Problem requirements: Could you set down exactly the lines of the data below, starting at the one that holds "sp.wait_ge(sc_stored[i], 16 *" and ending at the one that holds "x in lay.conv_tmp]", both included, and only those?
__________________________________________________
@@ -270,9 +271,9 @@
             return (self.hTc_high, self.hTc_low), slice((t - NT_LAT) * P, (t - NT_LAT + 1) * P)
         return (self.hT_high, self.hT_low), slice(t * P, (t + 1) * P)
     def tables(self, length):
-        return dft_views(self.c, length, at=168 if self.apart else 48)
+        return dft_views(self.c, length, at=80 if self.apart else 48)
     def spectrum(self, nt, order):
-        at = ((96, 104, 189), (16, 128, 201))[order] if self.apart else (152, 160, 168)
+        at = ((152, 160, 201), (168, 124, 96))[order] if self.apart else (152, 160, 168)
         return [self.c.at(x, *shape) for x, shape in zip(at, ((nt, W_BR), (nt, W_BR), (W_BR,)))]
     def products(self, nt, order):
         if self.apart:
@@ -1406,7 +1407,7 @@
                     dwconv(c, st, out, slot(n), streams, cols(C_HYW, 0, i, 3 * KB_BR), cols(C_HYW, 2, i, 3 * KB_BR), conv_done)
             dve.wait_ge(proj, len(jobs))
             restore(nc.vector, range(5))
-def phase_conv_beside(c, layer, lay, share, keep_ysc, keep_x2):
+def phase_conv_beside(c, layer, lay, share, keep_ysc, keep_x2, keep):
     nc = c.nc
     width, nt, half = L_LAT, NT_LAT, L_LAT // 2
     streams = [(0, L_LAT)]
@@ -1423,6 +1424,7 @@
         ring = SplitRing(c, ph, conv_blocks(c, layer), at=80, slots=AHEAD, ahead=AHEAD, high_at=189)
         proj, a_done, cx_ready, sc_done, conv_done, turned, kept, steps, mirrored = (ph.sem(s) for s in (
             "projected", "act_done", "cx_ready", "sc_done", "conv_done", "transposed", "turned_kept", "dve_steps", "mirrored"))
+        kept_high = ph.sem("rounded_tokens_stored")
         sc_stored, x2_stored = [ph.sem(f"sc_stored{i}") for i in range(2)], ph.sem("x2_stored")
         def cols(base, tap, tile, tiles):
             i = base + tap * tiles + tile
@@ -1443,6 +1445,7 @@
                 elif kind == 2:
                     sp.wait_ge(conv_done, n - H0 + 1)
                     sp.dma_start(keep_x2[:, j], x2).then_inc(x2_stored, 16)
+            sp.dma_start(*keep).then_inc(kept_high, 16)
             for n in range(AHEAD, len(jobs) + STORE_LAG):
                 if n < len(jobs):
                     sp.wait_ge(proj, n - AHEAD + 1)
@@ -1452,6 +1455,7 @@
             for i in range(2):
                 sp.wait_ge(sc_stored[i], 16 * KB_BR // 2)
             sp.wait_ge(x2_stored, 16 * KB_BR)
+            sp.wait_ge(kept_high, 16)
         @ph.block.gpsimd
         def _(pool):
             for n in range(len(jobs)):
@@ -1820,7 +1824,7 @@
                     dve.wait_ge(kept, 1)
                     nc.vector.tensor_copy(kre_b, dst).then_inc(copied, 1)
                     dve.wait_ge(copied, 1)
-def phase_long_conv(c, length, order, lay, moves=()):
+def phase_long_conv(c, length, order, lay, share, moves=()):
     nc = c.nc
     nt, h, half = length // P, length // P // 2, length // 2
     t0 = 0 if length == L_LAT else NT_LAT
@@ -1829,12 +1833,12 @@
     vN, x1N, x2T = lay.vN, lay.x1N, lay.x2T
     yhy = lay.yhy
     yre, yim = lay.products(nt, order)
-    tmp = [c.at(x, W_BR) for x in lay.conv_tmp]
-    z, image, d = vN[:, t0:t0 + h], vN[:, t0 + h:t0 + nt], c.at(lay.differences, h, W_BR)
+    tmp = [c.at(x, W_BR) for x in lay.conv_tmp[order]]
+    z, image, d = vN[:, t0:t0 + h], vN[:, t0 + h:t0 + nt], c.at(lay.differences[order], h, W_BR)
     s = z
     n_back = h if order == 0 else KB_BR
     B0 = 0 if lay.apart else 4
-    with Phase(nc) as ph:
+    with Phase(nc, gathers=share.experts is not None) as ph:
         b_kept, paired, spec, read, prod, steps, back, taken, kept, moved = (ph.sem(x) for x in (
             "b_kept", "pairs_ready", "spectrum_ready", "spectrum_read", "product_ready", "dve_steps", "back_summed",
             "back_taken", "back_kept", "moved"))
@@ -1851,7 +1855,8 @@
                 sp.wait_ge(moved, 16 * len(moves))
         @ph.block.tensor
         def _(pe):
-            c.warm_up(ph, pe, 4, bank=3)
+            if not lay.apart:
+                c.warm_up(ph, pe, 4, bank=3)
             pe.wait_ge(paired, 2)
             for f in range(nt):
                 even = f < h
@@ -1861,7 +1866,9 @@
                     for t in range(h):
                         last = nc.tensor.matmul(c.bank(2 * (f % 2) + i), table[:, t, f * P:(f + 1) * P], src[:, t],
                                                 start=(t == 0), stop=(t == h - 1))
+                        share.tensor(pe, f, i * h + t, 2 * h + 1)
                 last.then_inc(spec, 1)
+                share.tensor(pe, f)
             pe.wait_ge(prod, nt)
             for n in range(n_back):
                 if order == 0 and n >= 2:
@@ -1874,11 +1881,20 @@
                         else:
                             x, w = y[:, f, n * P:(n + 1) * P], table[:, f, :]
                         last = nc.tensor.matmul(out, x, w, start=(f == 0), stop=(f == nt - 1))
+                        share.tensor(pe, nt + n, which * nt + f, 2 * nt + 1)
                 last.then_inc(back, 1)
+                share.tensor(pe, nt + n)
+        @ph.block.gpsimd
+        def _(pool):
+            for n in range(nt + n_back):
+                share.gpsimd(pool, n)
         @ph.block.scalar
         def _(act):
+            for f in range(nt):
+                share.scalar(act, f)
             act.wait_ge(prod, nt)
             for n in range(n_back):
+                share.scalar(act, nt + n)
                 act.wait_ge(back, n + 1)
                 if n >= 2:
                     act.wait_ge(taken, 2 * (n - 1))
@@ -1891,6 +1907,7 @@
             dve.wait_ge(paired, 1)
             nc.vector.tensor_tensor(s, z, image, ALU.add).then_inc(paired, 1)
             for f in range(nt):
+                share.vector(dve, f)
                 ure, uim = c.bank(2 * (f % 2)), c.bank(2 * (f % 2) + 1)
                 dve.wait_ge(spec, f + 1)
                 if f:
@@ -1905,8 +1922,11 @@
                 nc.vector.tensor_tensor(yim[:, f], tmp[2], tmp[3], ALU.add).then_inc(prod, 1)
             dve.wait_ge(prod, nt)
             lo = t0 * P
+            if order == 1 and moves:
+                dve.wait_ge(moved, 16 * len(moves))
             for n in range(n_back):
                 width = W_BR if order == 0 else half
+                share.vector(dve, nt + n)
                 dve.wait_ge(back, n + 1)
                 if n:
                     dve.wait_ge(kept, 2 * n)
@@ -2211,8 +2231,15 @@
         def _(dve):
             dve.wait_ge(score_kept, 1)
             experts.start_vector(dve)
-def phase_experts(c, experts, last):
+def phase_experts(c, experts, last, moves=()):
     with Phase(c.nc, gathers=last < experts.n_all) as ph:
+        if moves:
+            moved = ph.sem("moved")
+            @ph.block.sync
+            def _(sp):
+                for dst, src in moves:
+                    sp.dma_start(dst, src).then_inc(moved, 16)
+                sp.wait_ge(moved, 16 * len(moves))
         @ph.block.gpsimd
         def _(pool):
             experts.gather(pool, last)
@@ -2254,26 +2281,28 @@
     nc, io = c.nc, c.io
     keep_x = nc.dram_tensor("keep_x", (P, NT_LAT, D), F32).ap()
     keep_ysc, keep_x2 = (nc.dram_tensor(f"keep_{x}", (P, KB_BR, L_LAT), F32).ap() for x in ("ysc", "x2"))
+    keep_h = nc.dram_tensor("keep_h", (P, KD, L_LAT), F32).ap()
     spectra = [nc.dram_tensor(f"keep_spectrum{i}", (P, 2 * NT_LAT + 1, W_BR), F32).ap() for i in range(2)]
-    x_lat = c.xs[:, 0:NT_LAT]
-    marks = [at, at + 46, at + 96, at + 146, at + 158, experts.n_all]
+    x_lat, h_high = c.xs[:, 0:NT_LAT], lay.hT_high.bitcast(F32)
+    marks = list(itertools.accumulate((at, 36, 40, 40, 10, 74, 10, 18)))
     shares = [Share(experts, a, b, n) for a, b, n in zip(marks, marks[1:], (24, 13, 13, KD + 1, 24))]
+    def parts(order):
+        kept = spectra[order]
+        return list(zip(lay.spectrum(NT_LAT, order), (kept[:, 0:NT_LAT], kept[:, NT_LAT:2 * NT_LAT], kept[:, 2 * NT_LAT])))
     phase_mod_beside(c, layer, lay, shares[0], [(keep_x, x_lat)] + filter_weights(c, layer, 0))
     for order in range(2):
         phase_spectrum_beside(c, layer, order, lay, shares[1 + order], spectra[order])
__________________________________________________
Written answer:
                 sp.wait_ge(sc_stored[i], 16 * KB_BR // 2)
             sp.wait_ge(x2_stored, 16 * KB_BR)
+            sp.wait_ge(kept_high, 16)
         @ph.block.gpsimd
         def _(pool):
             for n in range(len(jobs)):
@@ -1820,7 +1824,7 @@
                     dve.wait_ge(kept, 1)
                     nc.vector.tensor_copy(kre_b, dst).then_inc(copied, 1)
                     dve.wait_ge(copied, 1)
-def phase_long_conv(c, length, order, lay, moves=()):
+def phase_long_conv(c, length, order, lay, share, moves=()):
     nc = c.nc
     nt, h, half = length // P, length // P // 2, length // 2
     t0 = 0 if length == L_LAT else NT_LAT
@@ -1829,12 +1833,12 @@
     vN, x1N, x2T = lay.vN, lay.x1N, lay.x2T
     yhy = lay.yhy
     yre, yim = lay.products(nt, order)
-    tmp = [c.at(x, W_BR) for x in lay.conv_tmp]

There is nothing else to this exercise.